--- TASK OBJECTIVE ---
Could you set down exactly the lines of the data below, starting at the one that holds "t0:t1], x[n][:, t0:t1], AF.Square)" and ending at the one that holds "rst = nrm.finish()", both included, and only those?
PROVIDED ENTRIES Start Marker
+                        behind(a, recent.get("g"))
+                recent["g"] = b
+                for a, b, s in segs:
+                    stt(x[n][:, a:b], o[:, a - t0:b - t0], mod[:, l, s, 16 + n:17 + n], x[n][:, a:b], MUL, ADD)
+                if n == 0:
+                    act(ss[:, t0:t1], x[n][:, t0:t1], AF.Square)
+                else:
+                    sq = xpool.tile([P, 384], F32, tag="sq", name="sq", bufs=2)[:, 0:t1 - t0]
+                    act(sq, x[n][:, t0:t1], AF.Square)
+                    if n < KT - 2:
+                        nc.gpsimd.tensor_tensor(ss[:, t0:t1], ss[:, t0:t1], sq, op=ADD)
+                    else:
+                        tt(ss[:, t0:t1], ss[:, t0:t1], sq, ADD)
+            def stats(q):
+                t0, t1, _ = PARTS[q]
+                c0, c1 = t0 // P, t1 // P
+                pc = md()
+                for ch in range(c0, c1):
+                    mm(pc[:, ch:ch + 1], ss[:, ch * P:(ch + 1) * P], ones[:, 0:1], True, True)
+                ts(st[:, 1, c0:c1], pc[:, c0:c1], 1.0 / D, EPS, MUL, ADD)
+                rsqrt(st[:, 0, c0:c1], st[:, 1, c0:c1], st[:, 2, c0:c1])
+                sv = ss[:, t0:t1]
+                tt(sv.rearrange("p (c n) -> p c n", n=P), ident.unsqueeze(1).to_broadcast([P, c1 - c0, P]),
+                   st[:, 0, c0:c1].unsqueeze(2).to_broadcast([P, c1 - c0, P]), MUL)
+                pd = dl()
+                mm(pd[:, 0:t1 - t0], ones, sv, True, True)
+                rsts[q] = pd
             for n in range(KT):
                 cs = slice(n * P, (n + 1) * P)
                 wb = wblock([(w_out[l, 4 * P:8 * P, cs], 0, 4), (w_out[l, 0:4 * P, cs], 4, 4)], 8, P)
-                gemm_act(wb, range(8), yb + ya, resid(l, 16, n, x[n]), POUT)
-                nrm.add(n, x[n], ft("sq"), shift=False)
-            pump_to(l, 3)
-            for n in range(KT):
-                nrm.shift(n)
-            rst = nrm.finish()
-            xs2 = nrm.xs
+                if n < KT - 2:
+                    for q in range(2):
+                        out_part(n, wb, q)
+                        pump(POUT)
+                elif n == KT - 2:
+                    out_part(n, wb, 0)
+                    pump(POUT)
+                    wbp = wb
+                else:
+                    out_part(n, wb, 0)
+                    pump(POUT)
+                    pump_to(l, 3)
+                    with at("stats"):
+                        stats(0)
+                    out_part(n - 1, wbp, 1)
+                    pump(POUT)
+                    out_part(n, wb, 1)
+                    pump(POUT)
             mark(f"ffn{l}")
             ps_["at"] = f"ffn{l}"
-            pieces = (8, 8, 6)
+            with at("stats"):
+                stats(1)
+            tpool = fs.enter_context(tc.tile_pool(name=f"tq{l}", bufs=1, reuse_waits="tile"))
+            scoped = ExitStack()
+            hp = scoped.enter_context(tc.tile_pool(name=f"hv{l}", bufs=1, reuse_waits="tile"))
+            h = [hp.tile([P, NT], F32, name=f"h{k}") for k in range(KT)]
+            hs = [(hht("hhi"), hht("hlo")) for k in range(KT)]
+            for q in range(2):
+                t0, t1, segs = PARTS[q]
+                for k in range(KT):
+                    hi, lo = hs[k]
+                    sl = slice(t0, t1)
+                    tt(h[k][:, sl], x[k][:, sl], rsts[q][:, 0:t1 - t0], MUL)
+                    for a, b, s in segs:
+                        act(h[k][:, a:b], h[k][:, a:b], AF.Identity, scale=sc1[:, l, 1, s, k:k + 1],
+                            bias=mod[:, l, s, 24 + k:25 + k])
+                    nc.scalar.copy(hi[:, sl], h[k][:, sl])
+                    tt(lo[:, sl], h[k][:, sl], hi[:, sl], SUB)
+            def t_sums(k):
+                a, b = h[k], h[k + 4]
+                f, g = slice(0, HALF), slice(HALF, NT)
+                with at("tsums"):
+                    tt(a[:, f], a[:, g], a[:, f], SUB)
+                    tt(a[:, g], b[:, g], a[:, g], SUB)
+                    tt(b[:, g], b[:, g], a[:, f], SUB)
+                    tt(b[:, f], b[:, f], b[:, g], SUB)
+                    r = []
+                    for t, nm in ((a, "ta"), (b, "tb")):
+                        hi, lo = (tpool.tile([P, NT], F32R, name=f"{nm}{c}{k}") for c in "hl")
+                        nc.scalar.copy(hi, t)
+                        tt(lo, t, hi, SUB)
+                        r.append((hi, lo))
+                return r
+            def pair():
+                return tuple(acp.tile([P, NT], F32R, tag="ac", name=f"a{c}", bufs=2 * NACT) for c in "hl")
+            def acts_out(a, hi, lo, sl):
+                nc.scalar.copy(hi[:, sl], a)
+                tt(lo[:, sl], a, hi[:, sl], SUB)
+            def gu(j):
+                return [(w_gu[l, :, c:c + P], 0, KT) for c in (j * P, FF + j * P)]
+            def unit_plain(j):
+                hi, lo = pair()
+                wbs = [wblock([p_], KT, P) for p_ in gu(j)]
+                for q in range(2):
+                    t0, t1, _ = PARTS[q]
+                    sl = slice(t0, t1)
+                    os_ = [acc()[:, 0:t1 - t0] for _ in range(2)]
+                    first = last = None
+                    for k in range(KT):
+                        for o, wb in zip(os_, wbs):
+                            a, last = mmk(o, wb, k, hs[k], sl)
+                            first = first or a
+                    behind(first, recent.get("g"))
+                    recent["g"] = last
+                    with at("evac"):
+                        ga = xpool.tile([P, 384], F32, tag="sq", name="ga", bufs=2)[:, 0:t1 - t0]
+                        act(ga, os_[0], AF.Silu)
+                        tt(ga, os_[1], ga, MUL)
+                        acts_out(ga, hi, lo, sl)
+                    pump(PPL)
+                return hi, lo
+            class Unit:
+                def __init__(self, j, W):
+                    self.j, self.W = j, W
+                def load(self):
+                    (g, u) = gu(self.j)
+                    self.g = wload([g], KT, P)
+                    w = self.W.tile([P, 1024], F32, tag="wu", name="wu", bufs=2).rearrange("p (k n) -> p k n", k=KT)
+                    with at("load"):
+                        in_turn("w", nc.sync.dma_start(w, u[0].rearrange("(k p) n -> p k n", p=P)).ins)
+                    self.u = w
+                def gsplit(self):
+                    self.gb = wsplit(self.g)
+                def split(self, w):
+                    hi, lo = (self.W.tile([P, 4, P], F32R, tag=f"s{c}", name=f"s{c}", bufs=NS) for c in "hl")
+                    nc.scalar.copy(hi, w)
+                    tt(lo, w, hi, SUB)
PROVIDED ENTRIES End Marker
PROVIDED ENTRIES Start Marker
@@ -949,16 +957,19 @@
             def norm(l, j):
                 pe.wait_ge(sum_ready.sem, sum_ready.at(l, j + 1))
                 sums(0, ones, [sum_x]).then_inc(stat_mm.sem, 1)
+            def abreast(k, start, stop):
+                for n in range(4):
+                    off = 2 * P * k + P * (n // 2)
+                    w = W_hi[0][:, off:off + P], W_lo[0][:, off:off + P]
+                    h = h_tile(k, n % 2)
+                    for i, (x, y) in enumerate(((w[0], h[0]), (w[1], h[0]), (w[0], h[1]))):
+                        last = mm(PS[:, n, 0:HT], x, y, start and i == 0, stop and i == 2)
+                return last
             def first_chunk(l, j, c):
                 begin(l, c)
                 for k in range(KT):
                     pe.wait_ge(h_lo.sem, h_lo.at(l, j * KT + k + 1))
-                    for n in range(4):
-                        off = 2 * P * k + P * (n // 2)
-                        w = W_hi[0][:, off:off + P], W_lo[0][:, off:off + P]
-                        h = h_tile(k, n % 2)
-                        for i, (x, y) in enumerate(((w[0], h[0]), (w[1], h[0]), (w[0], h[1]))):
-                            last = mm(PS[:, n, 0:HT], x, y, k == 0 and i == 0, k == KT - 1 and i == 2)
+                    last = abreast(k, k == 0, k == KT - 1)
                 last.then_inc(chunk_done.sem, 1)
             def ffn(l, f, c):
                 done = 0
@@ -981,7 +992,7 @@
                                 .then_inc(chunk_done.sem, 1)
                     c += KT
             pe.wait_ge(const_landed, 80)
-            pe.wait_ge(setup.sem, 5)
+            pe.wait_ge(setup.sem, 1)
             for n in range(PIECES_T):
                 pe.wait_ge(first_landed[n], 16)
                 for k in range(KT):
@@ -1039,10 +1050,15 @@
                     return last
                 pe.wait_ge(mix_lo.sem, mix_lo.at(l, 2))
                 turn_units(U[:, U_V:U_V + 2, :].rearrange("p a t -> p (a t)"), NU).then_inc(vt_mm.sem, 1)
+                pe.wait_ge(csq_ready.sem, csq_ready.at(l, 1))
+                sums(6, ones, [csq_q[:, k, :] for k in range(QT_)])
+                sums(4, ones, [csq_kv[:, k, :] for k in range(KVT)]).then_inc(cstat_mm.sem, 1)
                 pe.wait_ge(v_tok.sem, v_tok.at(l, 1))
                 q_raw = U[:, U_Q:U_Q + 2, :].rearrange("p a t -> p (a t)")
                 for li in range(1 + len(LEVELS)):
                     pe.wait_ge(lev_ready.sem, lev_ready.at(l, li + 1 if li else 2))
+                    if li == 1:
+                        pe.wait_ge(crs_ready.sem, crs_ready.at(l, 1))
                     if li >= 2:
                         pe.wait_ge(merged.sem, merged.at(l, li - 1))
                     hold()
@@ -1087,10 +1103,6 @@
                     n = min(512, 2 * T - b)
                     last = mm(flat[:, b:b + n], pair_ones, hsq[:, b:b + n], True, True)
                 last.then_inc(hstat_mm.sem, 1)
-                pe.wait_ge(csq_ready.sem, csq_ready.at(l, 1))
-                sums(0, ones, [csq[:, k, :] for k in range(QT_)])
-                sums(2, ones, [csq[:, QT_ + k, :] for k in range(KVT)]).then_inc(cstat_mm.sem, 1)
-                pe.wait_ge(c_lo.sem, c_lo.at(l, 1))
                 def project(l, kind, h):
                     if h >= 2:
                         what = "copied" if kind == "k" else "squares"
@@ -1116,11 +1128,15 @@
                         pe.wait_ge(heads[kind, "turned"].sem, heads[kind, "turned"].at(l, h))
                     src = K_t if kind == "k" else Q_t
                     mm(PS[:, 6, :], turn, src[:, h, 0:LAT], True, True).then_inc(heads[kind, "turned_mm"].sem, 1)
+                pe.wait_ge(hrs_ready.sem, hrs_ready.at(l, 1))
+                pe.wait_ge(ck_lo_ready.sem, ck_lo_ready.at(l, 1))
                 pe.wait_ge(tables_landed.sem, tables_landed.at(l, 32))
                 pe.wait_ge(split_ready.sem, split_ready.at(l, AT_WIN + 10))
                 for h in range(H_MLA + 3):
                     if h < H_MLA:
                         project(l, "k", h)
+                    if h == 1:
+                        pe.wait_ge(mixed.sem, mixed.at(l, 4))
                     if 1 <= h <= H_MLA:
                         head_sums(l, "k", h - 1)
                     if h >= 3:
PROVIDED ENTRIES End Marker
--- FINISHED EXERCISE ---
+                    act(ss[:, t0:t1], x[n][:, t0:t1], AF.Square)
+                else:
+                    sq = xpool.tile([P, 384], F32, tag="sq", name="sq", bufs=2)[:, 0:t1 - t0]
+                    act(sq, x[n][:, t0:t1], AF.Square)
+                    if n < KT - 2:
+                        nc.gpsimd.tensor_tensor(ss[:, t0:t1], ss[:, t0:t1], sq, op=ADD)
+                    else:
+                        tt(ss[:, t0:t1], ss[:, t0:t1], sq, ADD)
+            def stats(q):
+                t0, t1, _ = PARTS[q]
+                c0, c1 = t0 // P, t1 // P
+                pc = md()
+                for ch in range(c0, c1):
+                    mm(pc[:, ch:ch + 1], ss[:, ch * P:(ch + 1) * P], ones[:, 0:1], True, True)
+                ts(st[:, 1, c0:c1], pc[:, c0:c1], 1.0 / D, EPS, MUL, ADD)
+                rsqrt(st[:, 0, c0:c1], st[:, 1, c0:c1], st[:, 2, c0:c1])
+                sv = ss[:, t0:t1]
+                tt(sv.rearrange("p (c n) -> p c n", n=P), ident.unsqueeze(1).to_broadcast([P, c1 - c0, P]),
+                   st[:, 0, c0:c1].unsqueeze(2).to_broadcast([P, c1 - c0, P]), MUL)
+                pd = dl()
+                mm(pd[:, 0:t1 - t0], ones, sv, True, True)
+                rsts[q] = pd
             for n in range(KT):
                 cs = slice(n * P, (n + 1) * P)
                 wb = wblock([(w_out[l, 4 * P:8 * P, cs], 0, 4), (w_out[l, 0:4 * P, cs], 4, 4)], 8, P)
-                gemm_act(wb, range(8), yb + ya, resid(l, 16, n, x[n]), POUT)
-                nrm.add(n, x[n], ft("sq"), shift=False)
-            pump_to(l, 3)
-            for n in range(KT):
-                nrm.shift(n)
-            rst = nrm.finish()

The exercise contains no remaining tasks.